(Source data)
= Beginning of Section =

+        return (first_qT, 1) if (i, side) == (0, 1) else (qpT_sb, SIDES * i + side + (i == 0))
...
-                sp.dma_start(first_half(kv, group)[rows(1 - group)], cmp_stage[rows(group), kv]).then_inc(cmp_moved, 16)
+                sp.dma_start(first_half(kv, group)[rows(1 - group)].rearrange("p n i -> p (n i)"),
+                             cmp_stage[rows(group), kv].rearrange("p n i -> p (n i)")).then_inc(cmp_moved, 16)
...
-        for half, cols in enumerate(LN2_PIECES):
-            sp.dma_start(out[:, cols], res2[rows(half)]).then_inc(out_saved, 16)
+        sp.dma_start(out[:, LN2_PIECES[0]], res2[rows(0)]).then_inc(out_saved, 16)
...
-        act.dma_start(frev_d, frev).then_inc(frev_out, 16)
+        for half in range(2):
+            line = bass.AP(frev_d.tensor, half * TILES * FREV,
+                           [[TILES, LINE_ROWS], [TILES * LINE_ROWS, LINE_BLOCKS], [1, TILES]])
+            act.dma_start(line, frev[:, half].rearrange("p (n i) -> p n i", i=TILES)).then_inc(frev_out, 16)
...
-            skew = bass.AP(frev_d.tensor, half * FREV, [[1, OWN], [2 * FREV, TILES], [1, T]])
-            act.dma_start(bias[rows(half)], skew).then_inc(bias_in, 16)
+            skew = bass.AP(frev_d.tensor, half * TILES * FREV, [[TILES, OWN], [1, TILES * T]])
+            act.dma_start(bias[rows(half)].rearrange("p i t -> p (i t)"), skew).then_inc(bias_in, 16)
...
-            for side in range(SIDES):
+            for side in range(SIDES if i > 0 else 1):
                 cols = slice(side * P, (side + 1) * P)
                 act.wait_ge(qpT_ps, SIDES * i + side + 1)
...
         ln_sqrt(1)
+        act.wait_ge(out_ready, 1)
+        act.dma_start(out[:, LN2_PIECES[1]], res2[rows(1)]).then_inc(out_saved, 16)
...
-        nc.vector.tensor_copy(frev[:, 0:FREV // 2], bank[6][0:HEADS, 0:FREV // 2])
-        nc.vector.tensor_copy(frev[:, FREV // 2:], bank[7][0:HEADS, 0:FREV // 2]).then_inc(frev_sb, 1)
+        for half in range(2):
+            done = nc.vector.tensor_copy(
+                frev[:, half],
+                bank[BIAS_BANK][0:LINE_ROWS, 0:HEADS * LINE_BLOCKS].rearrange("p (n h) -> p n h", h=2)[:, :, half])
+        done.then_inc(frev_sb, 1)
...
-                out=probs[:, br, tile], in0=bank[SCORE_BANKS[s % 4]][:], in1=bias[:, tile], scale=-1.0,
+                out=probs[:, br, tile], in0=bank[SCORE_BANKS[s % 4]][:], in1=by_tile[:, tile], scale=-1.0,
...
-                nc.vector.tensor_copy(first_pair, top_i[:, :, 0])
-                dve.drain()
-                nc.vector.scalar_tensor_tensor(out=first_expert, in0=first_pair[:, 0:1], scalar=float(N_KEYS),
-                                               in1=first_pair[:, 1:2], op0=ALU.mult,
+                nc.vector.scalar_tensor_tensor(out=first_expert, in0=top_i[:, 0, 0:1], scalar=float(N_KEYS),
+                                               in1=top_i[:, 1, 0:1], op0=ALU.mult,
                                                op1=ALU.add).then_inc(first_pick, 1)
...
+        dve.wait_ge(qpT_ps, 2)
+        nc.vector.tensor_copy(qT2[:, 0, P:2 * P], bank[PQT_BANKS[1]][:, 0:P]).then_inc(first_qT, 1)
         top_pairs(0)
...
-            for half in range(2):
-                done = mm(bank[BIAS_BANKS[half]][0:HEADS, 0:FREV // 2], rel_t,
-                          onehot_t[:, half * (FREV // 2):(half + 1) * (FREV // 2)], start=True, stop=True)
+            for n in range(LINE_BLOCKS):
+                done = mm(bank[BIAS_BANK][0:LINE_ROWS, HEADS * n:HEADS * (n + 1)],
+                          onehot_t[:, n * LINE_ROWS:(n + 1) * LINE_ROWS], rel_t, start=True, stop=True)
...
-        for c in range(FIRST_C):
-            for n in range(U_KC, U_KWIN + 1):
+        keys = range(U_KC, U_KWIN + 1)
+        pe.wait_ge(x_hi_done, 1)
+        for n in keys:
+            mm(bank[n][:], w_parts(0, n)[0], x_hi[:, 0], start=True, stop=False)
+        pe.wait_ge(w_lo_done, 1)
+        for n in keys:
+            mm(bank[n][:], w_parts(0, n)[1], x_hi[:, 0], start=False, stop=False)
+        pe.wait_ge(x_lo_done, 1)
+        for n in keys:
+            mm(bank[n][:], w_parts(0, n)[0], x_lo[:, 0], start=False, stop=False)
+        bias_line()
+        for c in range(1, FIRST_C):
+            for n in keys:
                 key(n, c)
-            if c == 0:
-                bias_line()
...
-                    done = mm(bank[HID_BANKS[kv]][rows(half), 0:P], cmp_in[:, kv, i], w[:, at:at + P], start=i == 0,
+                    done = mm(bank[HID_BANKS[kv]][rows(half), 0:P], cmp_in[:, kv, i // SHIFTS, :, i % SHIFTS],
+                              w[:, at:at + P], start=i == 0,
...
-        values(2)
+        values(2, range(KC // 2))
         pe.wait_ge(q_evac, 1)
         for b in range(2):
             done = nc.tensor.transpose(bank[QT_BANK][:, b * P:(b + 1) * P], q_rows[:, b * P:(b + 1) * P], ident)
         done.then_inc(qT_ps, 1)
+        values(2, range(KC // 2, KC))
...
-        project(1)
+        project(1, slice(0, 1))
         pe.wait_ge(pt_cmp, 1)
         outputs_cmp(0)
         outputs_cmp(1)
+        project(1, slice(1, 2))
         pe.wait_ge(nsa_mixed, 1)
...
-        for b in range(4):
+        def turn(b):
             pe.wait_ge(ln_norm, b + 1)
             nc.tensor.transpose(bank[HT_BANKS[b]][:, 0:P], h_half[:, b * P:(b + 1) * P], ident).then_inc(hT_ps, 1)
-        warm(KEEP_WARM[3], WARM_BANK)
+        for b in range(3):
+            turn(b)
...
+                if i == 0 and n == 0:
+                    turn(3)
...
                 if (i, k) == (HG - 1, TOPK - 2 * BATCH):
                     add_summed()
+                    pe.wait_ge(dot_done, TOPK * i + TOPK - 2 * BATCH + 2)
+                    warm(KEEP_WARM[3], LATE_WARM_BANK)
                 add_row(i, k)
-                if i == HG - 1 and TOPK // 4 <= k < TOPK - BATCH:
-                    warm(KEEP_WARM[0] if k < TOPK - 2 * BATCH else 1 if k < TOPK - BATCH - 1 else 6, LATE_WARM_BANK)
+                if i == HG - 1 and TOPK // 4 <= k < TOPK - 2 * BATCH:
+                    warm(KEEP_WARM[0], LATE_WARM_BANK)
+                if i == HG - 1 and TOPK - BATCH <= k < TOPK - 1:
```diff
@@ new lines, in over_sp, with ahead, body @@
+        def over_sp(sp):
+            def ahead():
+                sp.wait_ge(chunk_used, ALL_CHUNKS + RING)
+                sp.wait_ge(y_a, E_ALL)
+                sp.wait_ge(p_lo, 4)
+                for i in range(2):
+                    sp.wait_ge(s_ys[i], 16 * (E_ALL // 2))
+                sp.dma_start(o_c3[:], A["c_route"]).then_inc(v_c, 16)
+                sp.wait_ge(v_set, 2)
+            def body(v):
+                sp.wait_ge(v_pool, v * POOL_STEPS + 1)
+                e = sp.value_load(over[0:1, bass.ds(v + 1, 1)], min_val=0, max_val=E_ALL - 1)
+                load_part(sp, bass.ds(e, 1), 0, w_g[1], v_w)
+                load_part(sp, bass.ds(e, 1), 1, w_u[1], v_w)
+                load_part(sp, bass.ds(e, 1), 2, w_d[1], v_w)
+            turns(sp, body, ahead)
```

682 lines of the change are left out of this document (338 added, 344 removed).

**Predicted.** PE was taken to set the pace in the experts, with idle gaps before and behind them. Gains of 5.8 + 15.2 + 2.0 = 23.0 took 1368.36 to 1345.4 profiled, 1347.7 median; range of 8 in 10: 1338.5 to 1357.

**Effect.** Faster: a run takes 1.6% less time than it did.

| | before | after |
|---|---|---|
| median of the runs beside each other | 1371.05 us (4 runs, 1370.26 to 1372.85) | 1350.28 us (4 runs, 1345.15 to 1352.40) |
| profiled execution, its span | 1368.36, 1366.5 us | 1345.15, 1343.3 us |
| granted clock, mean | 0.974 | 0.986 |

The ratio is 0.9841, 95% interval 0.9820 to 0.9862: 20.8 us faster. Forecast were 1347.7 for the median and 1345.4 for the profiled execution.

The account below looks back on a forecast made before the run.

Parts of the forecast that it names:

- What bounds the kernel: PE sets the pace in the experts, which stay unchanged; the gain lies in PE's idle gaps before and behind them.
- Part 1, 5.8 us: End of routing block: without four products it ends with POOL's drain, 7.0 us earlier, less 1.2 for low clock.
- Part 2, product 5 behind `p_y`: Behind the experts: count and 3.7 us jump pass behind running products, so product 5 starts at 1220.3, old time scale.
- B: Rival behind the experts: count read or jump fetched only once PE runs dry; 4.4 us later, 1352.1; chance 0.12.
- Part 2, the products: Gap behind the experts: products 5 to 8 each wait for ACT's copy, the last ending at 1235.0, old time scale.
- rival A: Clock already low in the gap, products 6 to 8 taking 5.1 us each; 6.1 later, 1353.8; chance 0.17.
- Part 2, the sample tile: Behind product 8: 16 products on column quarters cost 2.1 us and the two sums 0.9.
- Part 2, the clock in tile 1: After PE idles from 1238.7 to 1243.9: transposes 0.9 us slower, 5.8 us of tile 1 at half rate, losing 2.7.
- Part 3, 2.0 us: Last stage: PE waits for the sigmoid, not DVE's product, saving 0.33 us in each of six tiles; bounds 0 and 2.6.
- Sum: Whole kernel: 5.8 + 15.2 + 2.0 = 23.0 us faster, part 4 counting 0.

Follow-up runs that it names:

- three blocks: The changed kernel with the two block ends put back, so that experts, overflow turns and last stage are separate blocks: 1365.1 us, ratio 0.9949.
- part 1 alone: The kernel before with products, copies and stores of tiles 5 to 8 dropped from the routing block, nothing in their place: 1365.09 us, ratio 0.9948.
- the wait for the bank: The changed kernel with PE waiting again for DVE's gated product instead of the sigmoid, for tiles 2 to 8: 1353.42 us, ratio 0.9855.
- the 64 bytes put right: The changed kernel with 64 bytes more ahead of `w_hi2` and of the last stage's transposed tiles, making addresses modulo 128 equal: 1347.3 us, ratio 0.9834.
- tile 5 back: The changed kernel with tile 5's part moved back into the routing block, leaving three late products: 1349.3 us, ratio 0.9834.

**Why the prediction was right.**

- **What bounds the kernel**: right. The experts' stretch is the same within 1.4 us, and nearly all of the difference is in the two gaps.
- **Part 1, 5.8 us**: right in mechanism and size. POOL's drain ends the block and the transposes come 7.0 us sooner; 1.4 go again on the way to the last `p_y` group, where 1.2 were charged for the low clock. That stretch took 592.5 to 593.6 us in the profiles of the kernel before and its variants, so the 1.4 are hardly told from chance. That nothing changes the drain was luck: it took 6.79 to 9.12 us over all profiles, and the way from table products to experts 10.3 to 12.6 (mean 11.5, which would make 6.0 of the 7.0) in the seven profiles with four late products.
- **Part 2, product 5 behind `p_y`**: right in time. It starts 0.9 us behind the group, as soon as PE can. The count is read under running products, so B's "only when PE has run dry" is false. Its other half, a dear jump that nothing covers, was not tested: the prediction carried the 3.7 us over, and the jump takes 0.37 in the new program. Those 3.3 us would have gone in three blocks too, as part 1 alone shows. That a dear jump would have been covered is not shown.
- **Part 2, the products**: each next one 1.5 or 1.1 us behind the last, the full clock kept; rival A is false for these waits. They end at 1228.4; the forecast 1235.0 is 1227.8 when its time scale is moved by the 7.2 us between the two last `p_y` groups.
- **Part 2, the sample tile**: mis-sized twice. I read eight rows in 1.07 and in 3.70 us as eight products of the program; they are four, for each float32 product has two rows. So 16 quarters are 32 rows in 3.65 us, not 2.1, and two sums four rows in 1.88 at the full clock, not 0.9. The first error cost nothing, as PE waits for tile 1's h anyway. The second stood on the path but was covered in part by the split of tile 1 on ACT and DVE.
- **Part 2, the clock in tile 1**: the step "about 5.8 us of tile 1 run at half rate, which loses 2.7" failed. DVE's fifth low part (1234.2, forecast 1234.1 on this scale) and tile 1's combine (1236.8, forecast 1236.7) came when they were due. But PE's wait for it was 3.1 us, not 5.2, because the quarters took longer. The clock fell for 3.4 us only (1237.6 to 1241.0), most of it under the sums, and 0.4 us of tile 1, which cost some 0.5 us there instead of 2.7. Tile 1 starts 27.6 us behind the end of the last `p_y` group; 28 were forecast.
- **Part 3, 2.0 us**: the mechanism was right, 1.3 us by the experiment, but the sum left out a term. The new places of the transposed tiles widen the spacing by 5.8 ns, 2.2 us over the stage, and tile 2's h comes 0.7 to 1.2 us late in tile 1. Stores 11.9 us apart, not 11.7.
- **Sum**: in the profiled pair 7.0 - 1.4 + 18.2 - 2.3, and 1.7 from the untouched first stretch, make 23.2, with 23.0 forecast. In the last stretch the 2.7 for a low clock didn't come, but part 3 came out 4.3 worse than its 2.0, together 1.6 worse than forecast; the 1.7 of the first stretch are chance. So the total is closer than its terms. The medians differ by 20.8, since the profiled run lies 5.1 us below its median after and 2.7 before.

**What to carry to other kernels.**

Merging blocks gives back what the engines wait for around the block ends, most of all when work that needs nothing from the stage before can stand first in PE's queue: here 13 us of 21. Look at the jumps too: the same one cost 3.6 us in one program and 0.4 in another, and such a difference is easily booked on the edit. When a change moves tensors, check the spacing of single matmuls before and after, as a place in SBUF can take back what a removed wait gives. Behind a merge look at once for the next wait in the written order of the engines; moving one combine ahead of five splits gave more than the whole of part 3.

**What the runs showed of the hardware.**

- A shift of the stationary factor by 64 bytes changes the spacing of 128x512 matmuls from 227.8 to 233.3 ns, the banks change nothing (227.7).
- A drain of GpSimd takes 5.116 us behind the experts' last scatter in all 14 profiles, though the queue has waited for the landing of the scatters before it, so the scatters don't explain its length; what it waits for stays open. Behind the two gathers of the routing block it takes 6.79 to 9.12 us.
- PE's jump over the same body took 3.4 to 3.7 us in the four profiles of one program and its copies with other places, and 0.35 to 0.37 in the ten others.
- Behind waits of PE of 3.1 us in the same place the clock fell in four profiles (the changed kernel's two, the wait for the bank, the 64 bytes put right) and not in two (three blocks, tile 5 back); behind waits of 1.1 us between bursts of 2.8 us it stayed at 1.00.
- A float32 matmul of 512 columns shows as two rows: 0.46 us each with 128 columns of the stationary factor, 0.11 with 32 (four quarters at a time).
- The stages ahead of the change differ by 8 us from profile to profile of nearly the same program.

= End of Section =

**WORK INSTRUCTION:**
Each line that has the word "less" counts once. How many such lines are in the data? Give the number alone.

**ANSWER:**
2